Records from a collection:

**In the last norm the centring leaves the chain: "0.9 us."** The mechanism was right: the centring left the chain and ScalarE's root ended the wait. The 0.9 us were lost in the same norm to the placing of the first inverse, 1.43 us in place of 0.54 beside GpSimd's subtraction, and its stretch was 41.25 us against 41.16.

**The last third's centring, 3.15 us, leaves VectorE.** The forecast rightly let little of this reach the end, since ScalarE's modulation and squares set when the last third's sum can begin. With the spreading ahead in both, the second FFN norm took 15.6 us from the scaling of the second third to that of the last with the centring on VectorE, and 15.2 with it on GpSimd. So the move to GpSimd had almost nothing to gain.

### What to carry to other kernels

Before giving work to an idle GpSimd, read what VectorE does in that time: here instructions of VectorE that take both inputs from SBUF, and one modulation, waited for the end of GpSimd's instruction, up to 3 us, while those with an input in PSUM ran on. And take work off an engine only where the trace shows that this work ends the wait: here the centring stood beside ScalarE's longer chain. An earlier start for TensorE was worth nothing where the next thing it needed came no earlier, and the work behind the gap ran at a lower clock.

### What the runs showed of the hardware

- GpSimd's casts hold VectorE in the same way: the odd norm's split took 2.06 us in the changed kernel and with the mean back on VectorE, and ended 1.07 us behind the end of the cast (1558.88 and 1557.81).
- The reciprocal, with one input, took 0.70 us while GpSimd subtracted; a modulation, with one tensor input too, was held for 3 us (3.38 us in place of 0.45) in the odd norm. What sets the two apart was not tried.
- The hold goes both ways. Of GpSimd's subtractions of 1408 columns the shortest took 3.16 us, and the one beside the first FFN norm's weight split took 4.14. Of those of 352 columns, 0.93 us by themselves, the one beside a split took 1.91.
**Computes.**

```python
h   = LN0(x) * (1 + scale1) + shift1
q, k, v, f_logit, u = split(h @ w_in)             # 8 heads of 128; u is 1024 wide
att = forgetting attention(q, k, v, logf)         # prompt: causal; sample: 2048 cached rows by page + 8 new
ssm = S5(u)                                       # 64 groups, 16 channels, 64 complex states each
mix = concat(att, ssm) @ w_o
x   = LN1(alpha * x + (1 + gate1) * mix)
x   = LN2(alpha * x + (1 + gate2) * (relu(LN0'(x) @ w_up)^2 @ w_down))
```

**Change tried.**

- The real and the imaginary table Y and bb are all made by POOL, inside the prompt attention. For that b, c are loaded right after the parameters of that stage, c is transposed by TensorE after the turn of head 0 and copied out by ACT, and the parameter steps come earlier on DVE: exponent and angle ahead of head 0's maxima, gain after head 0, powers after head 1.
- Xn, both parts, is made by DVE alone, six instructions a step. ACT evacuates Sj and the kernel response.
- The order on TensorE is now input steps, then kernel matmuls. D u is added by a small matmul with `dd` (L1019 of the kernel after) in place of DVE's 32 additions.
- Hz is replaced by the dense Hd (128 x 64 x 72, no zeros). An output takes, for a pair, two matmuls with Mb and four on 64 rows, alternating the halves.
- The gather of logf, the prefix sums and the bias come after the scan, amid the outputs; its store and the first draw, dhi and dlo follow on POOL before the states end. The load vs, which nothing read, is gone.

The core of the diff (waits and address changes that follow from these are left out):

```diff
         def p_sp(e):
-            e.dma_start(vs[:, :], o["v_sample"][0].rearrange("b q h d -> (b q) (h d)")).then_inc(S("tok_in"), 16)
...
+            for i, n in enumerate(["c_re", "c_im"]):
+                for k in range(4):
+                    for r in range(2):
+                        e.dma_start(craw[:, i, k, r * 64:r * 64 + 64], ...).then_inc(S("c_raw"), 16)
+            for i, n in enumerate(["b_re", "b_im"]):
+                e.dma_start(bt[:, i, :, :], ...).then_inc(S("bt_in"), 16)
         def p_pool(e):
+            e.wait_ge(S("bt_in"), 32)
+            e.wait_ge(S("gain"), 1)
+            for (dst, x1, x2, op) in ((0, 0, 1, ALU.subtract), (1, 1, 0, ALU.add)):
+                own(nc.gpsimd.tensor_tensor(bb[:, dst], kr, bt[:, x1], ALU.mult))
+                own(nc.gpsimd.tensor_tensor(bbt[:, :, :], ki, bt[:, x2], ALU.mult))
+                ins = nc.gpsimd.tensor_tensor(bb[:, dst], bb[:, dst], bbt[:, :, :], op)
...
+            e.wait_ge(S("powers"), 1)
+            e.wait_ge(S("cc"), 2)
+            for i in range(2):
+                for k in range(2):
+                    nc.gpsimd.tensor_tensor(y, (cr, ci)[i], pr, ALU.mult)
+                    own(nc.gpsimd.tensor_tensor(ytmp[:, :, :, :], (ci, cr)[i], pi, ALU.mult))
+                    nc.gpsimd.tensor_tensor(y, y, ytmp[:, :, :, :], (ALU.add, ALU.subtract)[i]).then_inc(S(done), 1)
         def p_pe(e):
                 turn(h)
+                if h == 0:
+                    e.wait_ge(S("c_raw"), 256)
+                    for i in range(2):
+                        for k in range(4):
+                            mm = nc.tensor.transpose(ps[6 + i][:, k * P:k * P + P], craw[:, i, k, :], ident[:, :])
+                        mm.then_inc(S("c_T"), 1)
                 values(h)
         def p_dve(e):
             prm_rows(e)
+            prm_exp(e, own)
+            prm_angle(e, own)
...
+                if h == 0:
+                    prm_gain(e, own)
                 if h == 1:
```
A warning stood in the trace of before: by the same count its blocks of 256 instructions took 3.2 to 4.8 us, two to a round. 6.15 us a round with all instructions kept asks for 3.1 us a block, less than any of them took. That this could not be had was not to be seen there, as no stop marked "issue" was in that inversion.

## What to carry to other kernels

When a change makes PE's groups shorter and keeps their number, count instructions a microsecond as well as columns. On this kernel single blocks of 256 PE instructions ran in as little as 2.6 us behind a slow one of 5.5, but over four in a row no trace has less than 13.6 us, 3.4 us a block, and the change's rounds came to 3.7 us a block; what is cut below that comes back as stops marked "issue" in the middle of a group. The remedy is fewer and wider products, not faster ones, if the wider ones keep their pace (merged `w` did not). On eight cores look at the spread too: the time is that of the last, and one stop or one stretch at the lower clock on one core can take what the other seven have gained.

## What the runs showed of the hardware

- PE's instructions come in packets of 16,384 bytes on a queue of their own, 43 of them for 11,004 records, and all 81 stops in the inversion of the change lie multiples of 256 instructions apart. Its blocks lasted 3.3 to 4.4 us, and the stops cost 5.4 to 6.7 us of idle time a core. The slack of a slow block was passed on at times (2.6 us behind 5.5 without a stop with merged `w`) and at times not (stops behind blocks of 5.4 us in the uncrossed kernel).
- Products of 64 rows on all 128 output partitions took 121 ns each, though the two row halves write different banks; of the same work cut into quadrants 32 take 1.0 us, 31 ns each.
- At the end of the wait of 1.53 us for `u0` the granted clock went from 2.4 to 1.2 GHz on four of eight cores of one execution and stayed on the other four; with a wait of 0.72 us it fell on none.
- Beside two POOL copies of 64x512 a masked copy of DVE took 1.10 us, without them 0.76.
---
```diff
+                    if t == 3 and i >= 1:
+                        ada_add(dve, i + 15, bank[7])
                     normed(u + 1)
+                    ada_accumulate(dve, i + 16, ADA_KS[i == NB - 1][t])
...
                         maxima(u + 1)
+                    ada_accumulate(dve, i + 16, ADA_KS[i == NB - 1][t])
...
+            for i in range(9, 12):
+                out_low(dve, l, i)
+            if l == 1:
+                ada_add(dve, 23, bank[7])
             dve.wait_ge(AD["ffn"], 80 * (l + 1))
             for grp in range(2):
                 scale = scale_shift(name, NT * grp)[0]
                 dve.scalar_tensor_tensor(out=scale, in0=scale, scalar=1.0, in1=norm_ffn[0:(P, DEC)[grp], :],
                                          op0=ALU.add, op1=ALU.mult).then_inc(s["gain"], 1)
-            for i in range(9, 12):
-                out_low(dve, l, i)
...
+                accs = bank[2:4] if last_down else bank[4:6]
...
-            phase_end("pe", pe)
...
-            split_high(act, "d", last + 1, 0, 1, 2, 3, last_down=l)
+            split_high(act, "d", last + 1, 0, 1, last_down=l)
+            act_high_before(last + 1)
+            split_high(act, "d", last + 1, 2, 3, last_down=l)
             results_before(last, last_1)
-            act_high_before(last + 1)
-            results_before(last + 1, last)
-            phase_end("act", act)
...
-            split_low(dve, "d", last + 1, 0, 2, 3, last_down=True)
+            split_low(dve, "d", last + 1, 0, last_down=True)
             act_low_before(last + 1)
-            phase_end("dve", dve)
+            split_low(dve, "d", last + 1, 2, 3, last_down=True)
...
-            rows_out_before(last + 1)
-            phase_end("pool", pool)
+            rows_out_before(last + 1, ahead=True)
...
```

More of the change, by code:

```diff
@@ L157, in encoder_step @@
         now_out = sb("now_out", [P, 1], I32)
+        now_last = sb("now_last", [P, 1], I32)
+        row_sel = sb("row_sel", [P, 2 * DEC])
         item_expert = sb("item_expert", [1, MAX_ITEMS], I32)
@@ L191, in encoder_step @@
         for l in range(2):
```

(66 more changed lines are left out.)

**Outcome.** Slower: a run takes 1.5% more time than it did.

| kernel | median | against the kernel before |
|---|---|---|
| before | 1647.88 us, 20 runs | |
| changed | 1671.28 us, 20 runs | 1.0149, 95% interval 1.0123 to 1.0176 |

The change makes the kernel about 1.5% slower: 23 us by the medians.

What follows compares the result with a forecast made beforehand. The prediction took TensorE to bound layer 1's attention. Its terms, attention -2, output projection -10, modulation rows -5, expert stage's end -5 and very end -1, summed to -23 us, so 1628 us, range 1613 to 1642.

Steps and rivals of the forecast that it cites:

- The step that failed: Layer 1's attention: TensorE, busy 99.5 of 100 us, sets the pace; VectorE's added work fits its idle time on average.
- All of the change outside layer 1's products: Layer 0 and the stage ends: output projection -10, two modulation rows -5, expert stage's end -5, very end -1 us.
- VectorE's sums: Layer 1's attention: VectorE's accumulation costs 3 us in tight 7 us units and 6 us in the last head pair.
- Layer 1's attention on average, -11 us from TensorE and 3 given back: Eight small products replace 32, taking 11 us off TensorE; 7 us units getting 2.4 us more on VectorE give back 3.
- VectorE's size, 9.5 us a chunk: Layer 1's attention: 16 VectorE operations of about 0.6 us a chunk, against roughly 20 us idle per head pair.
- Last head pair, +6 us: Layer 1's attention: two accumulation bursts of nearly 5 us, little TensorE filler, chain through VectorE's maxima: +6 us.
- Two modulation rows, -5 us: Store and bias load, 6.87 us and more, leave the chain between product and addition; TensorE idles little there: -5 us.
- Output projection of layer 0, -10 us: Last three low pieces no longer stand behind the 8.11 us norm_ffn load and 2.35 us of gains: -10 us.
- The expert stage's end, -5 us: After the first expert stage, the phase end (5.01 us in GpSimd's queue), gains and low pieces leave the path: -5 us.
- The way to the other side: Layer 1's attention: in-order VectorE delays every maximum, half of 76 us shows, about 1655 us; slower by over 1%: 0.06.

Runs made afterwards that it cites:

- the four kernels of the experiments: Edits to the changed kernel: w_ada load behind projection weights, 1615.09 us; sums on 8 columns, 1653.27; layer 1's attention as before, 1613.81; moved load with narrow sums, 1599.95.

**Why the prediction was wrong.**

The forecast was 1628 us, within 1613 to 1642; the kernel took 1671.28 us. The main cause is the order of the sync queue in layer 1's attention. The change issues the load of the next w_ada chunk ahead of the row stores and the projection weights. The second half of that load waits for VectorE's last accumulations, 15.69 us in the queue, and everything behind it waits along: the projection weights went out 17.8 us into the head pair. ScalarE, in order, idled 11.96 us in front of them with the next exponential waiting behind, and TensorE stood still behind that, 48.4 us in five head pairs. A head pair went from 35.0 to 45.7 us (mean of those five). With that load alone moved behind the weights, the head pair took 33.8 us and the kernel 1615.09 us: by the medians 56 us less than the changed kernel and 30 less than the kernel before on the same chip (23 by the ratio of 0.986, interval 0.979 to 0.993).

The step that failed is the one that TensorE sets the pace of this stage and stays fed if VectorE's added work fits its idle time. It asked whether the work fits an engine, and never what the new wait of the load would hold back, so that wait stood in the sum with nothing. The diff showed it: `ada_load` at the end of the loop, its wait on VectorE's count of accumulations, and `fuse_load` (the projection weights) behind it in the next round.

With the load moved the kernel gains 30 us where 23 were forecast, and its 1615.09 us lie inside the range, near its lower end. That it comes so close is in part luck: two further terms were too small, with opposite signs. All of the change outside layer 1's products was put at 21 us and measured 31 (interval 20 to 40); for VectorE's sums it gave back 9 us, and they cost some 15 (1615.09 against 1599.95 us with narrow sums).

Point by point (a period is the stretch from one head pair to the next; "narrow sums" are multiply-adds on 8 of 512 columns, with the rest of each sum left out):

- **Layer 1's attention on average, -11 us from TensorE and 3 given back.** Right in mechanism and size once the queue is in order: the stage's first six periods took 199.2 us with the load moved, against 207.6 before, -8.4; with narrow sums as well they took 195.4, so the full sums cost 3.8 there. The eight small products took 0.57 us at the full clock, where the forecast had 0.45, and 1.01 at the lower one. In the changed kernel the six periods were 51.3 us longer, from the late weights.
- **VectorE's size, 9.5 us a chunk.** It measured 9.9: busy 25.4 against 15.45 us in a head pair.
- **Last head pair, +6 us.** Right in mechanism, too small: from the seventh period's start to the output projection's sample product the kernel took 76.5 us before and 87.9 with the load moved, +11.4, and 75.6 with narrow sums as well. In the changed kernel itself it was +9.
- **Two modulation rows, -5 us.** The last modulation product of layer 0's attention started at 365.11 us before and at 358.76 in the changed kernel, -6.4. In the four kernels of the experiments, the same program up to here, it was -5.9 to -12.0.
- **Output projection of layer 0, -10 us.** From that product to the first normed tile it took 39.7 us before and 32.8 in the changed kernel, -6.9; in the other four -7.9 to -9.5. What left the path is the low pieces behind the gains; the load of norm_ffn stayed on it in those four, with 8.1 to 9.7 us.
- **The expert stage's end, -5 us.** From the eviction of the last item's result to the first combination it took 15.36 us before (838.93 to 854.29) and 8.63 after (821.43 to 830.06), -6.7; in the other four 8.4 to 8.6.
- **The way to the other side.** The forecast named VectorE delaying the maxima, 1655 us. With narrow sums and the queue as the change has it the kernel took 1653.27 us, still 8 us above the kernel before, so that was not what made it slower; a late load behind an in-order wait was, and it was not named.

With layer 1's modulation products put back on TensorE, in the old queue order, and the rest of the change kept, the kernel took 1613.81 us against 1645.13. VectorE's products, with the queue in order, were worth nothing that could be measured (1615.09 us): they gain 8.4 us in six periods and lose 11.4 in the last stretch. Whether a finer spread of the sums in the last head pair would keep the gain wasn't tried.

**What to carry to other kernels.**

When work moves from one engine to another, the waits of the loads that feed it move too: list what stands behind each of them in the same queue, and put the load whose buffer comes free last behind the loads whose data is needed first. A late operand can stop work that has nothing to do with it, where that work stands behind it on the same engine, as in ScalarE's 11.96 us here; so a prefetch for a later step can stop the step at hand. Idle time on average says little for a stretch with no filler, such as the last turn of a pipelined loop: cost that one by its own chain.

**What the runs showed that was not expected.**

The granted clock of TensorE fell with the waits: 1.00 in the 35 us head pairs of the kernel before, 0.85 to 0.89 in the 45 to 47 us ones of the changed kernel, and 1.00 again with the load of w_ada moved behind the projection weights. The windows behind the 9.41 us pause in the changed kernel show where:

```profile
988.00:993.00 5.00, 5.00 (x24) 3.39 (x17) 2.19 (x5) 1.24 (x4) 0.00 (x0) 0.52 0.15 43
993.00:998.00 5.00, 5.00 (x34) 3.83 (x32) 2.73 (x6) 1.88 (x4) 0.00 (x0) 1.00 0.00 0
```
* * *
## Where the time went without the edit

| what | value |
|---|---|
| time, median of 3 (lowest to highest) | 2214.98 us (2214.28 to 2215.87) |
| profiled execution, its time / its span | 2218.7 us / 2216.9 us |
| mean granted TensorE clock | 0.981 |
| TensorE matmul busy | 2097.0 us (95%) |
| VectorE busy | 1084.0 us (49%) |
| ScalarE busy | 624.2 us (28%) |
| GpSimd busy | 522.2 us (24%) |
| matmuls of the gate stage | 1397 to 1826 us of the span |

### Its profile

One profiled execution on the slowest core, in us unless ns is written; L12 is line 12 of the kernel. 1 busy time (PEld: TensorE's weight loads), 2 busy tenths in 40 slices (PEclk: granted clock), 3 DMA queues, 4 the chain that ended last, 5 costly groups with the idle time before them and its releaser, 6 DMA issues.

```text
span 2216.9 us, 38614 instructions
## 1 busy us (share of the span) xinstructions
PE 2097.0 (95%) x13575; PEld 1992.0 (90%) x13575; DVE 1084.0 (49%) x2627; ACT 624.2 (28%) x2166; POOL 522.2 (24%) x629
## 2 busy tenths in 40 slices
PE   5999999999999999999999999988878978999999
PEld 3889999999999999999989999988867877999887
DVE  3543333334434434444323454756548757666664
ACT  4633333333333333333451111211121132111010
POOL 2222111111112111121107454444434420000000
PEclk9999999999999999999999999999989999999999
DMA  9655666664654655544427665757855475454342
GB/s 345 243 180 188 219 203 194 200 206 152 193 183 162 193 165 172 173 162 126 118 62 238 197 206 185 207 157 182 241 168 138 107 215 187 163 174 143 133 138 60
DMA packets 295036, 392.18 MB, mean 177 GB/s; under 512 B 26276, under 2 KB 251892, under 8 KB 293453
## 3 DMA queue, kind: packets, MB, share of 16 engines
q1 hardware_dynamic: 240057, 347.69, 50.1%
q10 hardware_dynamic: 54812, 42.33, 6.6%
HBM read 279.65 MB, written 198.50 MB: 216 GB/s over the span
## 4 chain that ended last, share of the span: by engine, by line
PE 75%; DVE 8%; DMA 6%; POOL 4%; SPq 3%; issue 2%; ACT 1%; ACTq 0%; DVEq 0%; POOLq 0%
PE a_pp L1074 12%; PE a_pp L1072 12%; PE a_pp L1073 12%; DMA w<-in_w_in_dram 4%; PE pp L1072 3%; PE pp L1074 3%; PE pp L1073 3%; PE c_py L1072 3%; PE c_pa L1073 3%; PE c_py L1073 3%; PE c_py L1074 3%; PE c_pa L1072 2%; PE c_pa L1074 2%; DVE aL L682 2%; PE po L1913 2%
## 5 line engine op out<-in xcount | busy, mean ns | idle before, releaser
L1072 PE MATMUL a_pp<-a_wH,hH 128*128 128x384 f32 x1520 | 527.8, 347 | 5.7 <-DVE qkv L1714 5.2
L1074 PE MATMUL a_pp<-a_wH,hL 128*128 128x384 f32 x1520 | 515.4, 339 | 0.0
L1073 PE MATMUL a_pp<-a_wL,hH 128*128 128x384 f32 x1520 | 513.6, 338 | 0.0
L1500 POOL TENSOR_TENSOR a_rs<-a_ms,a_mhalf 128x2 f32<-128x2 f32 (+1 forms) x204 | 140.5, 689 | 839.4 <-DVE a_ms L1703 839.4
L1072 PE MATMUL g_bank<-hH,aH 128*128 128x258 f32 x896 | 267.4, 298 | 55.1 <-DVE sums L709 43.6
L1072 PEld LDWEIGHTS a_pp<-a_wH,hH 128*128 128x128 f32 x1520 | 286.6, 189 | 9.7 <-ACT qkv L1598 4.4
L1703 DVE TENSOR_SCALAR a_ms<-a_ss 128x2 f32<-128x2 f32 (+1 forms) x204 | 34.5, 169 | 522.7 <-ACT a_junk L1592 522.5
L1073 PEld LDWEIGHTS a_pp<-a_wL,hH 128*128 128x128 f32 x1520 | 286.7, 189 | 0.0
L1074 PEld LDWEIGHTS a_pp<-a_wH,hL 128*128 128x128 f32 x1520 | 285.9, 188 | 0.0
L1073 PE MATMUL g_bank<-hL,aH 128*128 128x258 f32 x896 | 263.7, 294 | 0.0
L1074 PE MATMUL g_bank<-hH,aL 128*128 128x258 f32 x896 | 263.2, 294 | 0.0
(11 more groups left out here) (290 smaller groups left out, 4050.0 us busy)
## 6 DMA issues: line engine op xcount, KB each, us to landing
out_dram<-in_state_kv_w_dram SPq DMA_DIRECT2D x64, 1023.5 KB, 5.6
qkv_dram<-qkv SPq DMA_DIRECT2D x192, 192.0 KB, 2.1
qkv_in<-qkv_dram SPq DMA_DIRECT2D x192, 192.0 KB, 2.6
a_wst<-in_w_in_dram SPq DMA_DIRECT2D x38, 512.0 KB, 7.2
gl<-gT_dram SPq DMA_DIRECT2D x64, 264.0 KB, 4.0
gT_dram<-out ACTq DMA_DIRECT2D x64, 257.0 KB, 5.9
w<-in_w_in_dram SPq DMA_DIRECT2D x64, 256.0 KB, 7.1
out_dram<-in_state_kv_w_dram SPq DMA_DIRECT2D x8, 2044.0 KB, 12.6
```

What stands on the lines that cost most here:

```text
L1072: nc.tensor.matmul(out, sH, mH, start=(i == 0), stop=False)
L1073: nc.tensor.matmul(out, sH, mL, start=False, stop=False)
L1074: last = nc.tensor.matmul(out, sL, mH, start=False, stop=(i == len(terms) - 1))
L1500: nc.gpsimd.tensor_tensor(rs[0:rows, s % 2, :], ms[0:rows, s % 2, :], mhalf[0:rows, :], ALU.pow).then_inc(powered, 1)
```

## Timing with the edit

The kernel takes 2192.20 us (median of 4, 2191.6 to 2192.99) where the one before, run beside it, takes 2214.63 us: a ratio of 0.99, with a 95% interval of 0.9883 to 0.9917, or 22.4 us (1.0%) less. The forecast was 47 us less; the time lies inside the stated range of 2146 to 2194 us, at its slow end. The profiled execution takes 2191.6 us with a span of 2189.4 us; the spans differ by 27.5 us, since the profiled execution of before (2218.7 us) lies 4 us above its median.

What is expected — Reproduce exactly the section above that begins at the line containing "prediction was wrong.**" and ends at the line containing "Point by point", leaving out all other lines.

Expected output —
**Why the prediction was wrong.**

The forecast was 1628 us, within 1613 to 1642; the kernel took 1671.28 us. The main cause is the order of the sync queue in layer 1's attention. The change issues the load of the next w_ada chunk ahead of the row stores and the projection weights. The second half of that load waits for VectorE's last accumulations, 15.69 us in the queue, and everything behind it waits along: the projection weights went out 17.8 us into the head pair. ScalarE, in order, idled 11.96 us in front of them with the next exponential waiting behind, and TensorE stood still behind that, 48.4 us in five head pairs. A head pair went from 35.0 to 45.7 us (mean of those five). With that load alone moved behind the weights, the head pair took 33.8 us and the kernel 1615.09 us: by the medians 56 us less than the changed kernel and 30 less than the kernel before on the same chip (23 by the ratio of 0.986, interval 0.979 to 0.993).

The step that failed is the one that TensorE sets the pace of this stage and stays fed if VectorE's added work fits its idle time. It asked whether the work fits an engine, and never what the new wait of the load would hold back, so that wait stood in the sum with nothing. The diff showed it: `ada_load` at the end of the loop, its wait on VectorE's count of accumulations, and `fuse_load` (the projection weights) behind it in the next round.

With the load moved the kernel gains 30 us where 23 were forecast, and its 1615.09 us lie inside the range, near its lower end. That it comes so close is in part luck: two further terms were too small, with opposite signs. All of the change outside layer 1's products was put at 21 us and measured 31 (interval 20 to 40); for VectorE's sums it gave back 9 us, and they cost some 15 (1615.09 against 1599.95 us with narrow sums).

Point by point (a period is the stretch from one head pair to the next; "narrow sums" are multiply-adds on 8 of 512 columns, with the rest of each sum left out):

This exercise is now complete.